-- Data follows --

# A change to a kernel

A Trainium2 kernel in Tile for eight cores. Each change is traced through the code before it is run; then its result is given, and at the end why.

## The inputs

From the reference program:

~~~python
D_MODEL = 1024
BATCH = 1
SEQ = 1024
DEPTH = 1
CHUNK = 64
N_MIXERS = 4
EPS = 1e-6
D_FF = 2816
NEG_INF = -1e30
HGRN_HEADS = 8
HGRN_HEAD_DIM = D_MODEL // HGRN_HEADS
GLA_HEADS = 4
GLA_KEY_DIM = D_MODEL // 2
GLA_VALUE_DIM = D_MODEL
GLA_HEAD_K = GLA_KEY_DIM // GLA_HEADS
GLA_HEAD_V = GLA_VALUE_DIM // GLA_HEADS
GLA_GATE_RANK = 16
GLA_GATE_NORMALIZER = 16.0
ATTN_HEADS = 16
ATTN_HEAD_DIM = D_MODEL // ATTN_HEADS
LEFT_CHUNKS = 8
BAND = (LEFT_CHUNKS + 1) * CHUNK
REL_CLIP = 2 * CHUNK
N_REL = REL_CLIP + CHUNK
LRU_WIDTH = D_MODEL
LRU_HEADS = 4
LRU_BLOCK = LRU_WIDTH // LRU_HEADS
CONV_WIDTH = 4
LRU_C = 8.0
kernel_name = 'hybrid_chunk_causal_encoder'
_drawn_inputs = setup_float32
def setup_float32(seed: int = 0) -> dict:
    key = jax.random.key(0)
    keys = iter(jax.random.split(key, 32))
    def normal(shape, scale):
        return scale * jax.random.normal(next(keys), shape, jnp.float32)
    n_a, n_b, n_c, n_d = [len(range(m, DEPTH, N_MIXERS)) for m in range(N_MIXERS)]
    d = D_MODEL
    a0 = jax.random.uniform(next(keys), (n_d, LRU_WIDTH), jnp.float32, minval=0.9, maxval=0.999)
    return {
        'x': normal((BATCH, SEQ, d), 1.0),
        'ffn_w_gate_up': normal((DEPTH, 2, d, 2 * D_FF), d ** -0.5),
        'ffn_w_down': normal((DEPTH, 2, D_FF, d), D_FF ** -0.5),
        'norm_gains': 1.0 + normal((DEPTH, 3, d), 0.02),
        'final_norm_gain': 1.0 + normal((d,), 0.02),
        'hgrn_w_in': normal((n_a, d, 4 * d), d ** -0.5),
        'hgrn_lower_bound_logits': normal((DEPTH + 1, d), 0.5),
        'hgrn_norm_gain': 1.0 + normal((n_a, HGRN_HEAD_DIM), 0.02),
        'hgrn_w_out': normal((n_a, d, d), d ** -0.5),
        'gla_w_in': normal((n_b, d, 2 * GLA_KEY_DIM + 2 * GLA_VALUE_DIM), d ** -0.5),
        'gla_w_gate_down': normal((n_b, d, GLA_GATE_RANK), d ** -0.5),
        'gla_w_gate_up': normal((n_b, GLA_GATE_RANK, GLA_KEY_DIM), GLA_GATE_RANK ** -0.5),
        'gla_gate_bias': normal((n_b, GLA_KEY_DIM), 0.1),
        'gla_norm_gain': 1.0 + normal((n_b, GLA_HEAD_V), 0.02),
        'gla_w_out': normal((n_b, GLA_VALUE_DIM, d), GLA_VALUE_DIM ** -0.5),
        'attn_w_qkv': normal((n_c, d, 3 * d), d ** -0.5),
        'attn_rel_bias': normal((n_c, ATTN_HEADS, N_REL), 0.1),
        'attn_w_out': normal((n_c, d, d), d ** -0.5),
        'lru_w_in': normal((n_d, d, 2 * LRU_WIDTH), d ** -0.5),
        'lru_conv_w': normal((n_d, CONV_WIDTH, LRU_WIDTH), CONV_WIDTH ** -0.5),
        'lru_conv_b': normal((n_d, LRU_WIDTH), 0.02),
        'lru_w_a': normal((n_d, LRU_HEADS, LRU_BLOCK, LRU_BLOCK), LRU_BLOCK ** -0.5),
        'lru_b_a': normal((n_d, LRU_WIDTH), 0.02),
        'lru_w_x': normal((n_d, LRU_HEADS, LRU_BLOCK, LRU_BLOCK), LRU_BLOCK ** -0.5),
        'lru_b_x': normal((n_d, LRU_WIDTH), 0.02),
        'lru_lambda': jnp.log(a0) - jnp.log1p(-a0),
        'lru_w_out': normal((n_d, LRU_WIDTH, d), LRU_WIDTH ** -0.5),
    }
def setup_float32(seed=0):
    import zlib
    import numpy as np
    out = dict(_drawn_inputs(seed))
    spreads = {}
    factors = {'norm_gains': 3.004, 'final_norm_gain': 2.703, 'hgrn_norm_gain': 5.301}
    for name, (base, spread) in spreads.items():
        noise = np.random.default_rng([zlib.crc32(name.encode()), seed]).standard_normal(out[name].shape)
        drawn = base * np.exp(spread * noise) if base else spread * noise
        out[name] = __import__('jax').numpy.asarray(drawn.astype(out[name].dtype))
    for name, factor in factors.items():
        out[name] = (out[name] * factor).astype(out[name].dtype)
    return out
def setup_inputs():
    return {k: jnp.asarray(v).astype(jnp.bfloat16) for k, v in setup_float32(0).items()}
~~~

-- Data concluded --

Problem to solve:
The entries above must be retyped exactly, down to the last character.

Exercise output:
# A change to a kernel

A Trainium2 kernel in Tile for eight cores. Each change is traced through the code before it is run; then its result is given, and at the end why.

## The inputs

From the reference program:

~~~python
D_MODEL = 1024
BATCH = 1
SEQ = 1024
DEPTH = 1
CHUNK = 64
N_MIXERS = 4
EPS = 1e-6
D_FF = 2816
NEG_INF = -1e30
HGRN_HEADS = 8
HGRN_HEAD_DIM = D_MODEL // HGRN_HEADS
GLA_HEADS = 4
GLA_KEY_DIM = D_MODEL // 2
GLA_VALUE_DIM = D_MODEL
GLA_HEAD_K = GLA_KEY_DIM // GLA_HEADS
GLA_HEAD_V = GLA_VALUE_DIM // GLA_HEADS
GLA_GATE_RANK = 16
GLA_GATE_NORMALIZER = 16.0
ATTN_HEADS = 16
ATTN_HEAD_DIM = D_MODEL // ATTN_HEADS
LEFT_CHUNKS = 8
BAND = (LEFT_CHUNKS + 1) * CHUNK
REL_CLIP = 2 * CHUNK
N_REL = REL_CLIP + CHUNK
LRU_WIDTH = D_MODEL
LRU_HEADS = 4
LRU_BLOCK = LRU_WIDTH // LRU_HEADS
CONV_WIDTH = 4
LRU_C = 8.0
kernel_name = 'hybrid_chunk_causal_encoder'
_drawn_inputs = setup_float32
def setup_float32(seed: int = 0) -> dict:
    key = jax.random.key(0)
    keys = iter(jax.random.split(key, 32))
    def normal(shape, scale):
        return scale * jax.random.normal(next(keys), shape, jnp.float32)
    n_a, n_b, n_c, n_d = [len(range(m, DEPTH, N_MIXERS)) for m in range(N_MIXERS)]
    d = D_MODEL
    a0 = jax.random.uniform(next(keys), (n_d, LRU_WIDTH), jnp.float32, minval=0.9, maxval=0.999)
    return {
        'x': normal((BATCH, SEQ, d), 1.0),
        'ffn_w_gate_up': normal((DEPTH, 2, d, 2 * D_FF), d ** -0.5),
        'ffn_w_down': normal((DEPTH, 2, D_FF, d), D_FF ** -0.5),
        'norm_gains': 1.0 + normal((DEPTH, 3, d), 0.02),
        'final_norm_gain': 1.0 + normal((d,), 0.02),
        'hgrn_w_in': normal((n_a, d, 4 * d), d ** -0.5),
        'hgrn_lower_bound_logits': normal((DEPTH + 1, d), 0.5),
        'hgrn_norm_gain': 1.0 + normal((n_a, HGRN_HEAD_DIM), 0.02),
        'hgrn_w_out': normal((n_a, d, d), d ** -0.5),
        'gla_w_in': normal((n_b, d, 2 * GLA_KEY_DIM + 2 * GLA_VALUE_DIM), d ** -0.5),
        'gla_w_gate_down': normal((n_b, d, GLA_GATE_RANK), d ** -0.5),
        'gla_w_gate_up': normal((n_b, GLA_GATE_RANK, GLA_KEY_DIM), GLA_GATE_RANK ** -0.5),
        'gla_gate_bias': normal((n_b, GLA_KEY_DIM), 0.1),
        'gla_norm_gain': 1.0 + normal((n_b, GLA_HEAD_V), 0.02),
        'gla_w_out': normal((n_b, GLA_VALUE_DIM, d), GLA_VALUE_DIM ** -0.5),
        'attn_w_qkv': normal((n_c, d, 3 * d), d ** -0.5),
        'attn_rel_bias': normal((n_c, ATTN_HEADS, N_REL), 0.1),
        'attn_w_out': normal((n_c, d, d), d ** -0.5),
        'lru_w_in': normal((n_d, d, 2 * LRU_WIDTH), d ** -0.5),
        'lru_conv_w': normal((n_d, CONV_WIDTH, LRU_WIDTH), CONV_WIDTH ** -0.5),
        'lru_conv_b': normal((n_d, LRU_WIDTH), 0.02),
        'lru_w_a': normal((n_d, LRU_HEADS, LRU_BLOCK, LRU_BLOCK), LRU_BLOCK ** -0.5),
        'lru_b_a': normal((n_d, LRU_WIDTH), 0.02),
        'lru_w_x': normal((n_d, LRU_HEADS, LRU_BLOCK, LRU_BLOCK), LRU_BLOCK ** -0.5),
        'lru_b_x': normal((n_d, LRU_WIDTH), 0.02),
        'lru_lambda': jnp.log(a0) - jnp.log1p(-a0),
        'lru_w_out': normal((n_d, LRU_WIDTH, d), LRU_WIDTH ** -0.5),
    }
def setup_float32(seed=0):
    import zlib
    import numpy as np
    out = dict(_drawn_inputs(seed))
    spreads = {}
    factors = {'norm_gains': 3.004, 'final_norm_gain': 2.703, 'hgrn_norm_gain': 5.301}
    for name, (base, spread) in spreads.items():
        noise = np.random.default_rng([zlib.crc32(name.encode()), seed]).standard_normal(out[name].shape)
        drawn = base * np.exp(spread * noise) if base else spread * noise
        out[name] = __import__('jax').numpy.asarray(drawn.astype(out[name].dtype))
    for name, factor in factors.items():
        out[name] = (out[name] * factor).astype(out[name].dtype)
    return out
def setup_inputs():
    return {k: jnp.asarray(v).astype(jnp.bfloat16) for k, v in setup_float32(0).items()}
~~~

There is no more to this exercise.